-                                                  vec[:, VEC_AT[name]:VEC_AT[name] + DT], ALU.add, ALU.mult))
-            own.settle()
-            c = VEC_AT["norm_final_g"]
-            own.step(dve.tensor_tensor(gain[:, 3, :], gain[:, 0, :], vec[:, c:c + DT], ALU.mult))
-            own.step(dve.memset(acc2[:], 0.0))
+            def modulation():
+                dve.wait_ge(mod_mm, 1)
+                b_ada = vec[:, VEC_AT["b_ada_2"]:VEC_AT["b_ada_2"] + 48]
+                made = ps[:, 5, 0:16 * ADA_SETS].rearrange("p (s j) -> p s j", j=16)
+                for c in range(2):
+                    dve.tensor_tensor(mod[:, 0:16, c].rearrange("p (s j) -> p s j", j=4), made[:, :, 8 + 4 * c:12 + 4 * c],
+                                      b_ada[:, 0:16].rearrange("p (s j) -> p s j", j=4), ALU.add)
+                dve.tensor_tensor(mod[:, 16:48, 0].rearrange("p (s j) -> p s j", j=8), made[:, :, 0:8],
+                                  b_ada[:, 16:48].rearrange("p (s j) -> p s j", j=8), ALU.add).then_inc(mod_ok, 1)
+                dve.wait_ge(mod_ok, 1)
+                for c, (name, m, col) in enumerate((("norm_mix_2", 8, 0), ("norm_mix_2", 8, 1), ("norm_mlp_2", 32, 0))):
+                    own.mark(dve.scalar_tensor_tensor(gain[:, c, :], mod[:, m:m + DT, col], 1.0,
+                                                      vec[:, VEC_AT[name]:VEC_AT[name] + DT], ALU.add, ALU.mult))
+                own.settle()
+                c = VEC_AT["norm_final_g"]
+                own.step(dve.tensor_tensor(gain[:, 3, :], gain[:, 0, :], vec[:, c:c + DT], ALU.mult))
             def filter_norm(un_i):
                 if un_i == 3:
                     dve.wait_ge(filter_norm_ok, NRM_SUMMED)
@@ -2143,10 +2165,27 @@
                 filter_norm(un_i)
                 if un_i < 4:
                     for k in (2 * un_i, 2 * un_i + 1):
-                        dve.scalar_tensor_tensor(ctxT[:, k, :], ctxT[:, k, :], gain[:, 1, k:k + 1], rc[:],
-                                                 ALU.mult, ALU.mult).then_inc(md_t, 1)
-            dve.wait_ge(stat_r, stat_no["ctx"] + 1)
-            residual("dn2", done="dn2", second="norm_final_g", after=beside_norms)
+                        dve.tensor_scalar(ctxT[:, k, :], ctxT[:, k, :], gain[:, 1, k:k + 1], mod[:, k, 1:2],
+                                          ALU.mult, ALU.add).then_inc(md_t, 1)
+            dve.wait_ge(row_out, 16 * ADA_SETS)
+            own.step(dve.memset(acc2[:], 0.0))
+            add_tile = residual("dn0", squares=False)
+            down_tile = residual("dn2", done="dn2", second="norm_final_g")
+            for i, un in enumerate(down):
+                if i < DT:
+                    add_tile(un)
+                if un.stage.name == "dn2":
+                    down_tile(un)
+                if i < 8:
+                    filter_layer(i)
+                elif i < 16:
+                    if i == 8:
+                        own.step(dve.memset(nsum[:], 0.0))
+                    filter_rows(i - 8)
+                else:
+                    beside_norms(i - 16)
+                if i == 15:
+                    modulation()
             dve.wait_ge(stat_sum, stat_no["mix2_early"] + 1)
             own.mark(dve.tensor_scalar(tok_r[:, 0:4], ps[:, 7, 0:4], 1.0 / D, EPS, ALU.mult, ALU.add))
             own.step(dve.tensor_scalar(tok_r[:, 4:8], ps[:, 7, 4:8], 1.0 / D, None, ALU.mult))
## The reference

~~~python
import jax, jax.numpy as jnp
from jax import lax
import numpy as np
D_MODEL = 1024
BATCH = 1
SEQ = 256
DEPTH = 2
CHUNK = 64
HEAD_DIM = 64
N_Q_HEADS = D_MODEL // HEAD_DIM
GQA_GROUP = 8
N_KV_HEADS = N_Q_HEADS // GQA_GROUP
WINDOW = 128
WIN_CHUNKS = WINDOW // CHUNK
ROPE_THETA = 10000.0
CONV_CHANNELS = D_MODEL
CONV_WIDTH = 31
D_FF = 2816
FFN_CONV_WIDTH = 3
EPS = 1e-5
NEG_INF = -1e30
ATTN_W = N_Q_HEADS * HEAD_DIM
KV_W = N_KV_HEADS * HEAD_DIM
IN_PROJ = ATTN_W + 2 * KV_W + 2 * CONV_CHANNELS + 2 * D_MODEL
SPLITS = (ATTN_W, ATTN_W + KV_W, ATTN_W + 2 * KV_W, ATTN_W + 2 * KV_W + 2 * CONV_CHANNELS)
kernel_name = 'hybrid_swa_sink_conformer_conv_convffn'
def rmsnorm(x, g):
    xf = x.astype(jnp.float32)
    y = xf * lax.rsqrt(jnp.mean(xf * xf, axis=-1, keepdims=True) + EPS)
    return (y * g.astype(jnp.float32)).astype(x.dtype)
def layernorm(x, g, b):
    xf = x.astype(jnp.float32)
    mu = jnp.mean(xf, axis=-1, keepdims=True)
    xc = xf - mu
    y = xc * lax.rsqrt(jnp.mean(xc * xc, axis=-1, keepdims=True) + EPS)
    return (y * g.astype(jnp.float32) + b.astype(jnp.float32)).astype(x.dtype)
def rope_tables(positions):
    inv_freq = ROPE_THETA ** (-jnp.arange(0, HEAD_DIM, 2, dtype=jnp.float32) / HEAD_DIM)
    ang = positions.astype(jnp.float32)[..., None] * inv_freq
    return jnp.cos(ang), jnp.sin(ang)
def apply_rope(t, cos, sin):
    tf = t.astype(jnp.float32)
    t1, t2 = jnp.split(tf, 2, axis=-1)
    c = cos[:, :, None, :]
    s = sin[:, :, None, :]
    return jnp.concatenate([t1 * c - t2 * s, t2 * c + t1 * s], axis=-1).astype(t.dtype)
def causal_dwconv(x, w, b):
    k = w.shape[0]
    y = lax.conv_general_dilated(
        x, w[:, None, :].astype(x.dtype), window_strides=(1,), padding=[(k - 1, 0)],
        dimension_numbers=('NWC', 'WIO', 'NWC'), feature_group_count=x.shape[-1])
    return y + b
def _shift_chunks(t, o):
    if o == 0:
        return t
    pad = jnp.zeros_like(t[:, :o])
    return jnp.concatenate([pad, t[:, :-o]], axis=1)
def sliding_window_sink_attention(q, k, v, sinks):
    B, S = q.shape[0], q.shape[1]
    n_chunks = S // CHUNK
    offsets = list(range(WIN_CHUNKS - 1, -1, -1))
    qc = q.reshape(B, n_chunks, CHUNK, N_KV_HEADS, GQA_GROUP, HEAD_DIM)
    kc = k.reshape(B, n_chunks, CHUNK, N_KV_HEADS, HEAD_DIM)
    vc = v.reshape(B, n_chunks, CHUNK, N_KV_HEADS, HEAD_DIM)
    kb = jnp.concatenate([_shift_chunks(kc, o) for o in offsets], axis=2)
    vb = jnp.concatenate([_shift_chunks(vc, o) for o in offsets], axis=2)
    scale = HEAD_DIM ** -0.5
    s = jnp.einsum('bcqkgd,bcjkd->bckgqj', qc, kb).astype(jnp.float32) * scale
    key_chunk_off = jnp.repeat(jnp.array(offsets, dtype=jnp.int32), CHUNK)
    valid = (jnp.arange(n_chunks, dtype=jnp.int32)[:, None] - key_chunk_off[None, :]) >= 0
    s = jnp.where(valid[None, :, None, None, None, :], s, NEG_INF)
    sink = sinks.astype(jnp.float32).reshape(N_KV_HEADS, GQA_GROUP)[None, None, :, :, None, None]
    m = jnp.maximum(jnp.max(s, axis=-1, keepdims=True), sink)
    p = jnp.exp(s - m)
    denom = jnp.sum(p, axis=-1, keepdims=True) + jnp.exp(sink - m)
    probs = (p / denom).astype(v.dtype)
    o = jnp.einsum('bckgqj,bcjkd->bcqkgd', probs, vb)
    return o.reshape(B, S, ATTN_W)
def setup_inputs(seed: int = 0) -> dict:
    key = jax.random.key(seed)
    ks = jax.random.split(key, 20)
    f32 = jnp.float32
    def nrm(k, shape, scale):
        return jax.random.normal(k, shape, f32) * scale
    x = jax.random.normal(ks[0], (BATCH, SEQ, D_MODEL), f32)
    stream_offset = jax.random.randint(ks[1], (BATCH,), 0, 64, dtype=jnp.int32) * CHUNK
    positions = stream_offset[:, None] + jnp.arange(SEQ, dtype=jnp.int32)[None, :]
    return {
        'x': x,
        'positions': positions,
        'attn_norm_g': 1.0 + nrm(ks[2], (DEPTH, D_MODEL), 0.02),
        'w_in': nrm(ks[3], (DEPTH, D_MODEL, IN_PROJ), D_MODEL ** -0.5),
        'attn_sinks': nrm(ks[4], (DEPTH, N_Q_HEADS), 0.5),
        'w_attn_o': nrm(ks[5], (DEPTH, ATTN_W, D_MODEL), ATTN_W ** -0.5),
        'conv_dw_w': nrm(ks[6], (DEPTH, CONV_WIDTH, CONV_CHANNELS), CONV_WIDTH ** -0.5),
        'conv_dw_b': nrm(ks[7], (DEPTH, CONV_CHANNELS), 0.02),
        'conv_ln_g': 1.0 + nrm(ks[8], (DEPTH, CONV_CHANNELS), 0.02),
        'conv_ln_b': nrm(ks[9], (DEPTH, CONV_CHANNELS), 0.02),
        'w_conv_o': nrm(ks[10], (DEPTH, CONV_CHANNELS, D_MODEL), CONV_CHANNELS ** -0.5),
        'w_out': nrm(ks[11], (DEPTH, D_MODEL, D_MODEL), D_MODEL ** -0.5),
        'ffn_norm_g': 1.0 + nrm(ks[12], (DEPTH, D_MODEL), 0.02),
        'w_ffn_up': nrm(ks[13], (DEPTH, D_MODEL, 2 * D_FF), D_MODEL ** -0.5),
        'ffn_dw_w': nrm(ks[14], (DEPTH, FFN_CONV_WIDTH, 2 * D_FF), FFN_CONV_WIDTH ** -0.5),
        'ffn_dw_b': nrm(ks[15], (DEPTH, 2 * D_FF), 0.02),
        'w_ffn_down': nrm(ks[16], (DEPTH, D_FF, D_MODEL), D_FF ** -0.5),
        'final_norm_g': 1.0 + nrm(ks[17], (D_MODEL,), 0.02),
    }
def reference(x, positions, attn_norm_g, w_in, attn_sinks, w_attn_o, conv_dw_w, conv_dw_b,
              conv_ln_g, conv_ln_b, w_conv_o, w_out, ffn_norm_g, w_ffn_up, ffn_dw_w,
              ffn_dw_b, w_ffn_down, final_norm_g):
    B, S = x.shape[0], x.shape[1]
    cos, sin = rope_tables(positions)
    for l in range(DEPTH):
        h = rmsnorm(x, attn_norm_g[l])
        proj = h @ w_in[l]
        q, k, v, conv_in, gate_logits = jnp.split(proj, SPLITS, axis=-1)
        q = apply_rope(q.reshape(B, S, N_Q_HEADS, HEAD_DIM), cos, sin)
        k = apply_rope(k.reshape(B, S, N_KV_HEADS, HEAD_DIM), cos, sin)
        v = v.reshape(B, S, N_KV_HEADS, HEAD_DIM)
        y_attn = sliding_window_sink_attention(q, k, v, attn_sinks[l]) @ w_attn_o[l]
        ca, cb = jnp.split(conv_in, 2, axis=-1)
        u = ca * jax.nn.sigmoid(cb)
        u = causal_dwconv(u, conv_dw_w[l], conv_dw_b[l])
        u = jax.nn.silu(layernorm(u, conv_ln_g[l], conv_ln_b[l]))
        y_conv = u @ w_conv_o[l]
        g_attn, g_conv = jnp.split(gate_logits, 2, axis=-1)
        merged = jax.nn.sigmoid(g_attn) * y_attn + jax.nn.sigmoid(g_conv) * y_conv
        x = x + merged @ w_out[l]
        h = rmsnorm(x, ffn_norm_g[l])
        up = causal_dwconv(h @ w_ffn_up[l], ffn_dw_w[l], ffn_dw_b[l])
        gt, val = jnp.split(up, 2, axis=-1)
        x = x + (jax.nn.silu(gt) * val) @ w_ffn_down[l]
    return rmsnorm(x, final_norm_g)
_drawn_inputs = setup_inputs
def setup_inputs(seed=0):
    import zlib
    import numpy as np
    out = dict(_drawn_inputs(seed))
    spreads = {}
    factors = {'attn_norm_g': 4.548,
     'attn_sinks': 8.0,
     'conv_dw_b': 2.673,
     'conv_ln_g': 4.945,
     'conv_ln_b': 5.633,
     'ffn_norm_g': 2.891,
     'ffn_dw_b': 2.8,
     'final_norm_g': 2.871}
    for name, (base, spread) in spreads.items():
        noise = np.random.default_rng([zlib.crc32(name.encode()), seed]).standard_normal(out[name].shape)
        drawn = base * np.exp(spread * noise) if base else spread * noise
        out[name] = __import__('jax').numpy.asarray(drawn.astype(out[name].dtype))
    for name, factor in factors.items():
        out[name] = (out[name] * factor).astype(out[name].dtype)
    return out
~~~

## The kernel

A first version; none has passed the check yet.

+ + + + +

● Your objective: Whenever a line in the entries above includes the word "ctxT", pull that line out.

● Response to the task:
-                        dve.scalar_tensor_tensor(ctxT[:, k, :], ctxT[:, k, :], gain[:, 1, k:k + 1], rc[:],
+                        dve.tensor_scalar(ctxT[:, k, :], ctxT[:, k, :], gain[:, 1, k:k + 1], mod[:, k, 1:2],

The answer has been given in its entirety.